▸ Task to carry out
Reduce the material below to its lines containing "calls".
----- Available records -----
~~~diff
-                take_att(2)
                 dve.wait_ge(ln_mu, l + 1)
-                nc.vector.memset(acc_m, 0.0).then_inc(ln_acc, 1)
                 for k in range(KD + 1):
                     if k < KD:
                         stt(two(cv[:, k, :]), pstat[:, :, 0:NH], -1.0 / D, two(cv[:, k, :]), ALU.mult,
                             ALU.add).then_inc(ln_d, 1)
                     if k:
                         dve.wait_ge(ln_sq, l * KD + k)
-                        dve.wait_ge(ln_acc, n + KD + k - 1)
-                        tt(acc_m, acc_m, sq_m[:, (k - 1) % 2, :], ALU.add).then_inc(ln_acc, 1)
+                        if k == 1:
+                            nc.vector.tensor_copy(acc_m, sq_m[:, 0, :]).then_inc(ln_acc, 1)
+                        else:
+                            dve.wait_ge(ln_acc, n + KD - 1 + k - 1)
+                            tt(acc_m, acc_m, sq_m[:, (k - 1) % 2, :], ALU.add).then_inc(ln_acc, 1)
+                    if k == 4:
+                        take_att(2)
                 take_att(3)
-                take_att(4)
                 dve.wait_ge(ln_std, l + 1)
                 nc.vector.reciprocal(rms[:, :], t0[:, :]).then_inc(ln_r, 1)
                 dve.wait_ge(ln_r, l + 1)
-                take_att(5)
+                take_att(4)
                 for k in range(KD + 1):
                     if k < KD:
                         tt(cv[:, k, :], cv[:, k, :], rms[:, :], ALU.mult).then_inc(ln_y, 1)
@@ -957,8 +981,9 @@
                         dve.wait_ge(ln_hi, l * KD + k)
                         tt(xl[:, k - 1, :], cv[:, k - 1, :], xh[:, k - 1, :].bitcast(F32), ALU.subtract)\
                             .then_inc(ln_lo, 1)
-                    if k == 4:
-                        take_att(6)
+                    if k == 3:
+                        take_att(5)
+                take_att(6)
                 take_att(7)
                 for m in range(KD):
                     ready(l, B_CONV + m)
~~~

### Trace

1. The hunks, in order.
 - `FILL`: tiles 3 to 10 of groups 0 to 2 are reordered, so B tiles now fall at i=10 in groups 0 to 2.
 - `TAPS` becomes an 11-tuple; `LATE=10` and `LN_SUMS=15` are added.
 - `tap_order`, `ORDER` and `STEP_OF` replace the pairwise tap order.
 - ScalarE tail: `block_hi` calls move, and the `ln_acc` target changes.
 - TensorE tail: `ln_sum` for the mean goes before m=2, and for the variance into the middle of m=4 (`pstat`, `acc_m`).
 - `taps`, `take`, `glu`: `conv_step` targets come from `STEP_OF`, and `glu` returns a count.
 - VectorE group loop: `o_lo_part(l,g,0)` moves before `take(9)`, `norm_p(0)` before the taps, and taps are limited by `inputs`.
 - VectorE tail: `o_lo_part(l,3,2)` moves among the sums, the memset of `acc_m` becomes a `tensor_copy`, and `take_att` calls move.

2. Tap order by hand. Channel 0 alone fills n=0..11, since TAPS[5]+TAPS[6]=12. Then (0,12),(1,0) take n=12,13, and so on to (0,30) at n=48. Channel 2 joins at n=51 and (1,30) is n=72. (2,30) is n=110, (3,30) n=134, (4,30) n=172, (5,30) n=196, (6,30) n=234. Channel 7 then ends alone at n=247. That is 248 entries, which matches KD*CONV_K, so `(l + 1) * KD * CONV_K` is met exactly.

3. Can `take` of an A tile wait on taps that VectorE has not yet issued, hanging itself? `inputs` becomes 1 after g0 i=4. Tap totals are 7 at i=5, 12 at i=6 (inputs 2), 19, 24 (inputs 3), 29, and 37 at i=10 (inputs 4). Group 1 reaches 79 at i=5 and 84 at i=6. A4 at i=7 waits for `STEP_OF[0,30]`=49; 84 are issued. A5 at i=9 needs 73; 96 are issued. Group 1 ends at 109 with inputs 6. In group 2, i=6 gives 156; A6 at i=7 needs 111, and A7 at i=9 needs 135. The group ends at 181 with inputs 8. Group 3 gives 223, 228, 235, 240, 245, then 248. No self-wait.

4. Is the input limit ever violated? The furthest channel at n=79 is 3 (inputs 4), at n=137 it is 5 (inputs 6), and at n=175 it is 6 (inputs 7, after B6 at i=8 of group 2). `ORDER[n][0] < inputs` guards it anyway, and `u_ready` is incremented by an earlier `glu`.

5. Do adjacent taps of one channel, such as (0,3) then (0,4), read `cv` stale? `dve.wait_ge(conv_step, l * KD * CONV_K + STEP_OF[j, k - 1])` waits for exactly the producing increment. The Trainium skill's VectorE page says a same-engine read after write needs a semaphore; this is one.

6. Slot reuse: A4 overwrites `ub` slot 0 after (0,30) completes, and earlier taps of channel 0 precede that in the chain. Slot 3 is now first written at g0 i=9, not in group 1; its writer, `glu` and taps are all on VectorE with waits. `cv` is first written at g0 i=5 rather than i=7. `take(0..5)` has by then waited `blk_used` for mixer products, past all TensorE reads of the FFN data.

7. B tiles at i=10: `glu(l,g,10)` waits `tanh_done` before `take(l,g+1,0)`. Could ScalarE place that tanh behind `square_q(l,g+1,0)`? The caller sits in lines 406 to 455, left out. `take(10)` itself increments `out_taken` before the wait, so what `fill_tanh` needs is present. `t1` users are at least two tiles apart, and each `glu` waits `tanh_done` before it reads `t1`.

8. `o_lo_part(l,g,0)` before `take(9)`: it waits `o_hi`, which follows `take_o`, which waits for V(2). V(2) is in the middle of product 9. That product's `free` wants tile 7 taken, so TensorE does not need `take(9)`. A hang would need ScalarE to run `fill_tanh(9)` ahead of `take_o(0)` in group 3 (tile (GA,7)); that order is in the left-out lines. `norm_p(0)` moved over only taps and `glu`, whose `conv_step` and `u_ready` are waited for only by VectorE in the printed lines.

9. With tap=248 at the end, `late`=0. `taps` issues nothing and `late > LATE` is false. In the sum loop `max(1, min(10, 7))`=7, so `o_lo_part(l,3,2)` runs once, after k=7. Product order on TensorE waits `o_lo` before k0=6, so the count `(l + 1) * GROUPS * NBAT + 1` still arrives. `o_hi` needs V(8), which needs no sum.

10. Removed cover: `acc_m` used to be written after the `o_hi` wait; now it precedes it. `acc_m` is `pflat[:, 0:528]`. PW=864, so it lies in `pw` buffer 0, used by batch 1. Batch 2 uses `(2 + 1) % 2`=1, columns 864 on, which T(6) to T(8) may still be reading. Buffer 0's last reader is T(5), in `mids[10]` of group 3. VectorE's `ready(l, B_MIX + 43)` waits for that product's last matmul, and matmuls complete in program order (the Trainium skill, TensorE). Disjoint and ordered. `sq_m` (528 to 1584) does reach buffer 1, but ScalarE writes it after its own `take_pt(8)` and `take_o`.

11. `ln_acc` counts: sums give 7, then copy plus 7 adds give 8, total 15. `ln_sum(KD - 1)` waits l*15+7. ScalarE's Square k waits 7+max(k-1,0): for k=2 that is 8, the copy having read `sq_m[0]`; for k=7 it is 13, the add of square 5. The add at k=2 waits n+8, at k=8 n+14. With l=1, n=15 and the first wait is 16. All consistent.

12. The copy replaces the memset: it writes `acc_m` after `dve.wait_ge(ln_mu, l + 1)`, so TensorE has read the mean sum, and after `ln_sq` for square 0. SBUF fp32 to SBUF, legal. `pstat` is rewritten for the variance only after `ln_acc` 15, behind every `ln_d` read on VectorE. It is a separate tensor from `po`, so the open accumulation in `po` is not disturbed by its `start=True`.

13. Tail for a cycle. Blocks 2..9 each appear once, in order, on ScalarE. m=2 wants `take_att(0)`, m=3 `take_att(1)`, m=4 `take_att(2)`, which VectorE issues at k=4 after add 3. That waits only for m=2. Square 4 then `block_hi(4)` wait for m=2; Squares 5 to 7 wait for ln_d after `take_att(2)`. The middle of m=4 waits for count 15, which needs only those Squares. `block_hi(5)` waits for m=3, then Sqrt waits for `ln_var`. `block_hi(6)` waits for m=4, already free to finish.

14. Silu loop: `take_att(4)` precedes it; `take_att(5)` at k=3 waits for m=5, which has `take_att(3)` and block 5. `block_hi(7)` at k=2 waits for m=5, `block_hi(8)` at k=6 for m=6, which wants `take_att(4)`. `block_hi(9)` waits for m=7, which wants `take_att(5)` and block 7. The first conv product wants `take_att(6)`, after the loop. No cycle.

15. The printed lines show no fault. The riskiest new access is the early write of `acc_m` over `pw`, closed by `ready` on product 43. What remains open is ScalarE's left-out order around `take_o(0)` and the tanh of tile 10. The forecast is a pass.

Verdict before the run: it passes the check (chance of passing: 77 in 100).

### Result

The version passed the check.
-----
▸ Result of the exercise
 - ScalarE tail: `block_hi` calls move, and the `ln_acc` target changes.
 - VectorE tail: `o_lo_part(l,3,2)` moves among the sums, the memset of `acc_m` becomes a `tensor_copy`, and `take_att` calls move.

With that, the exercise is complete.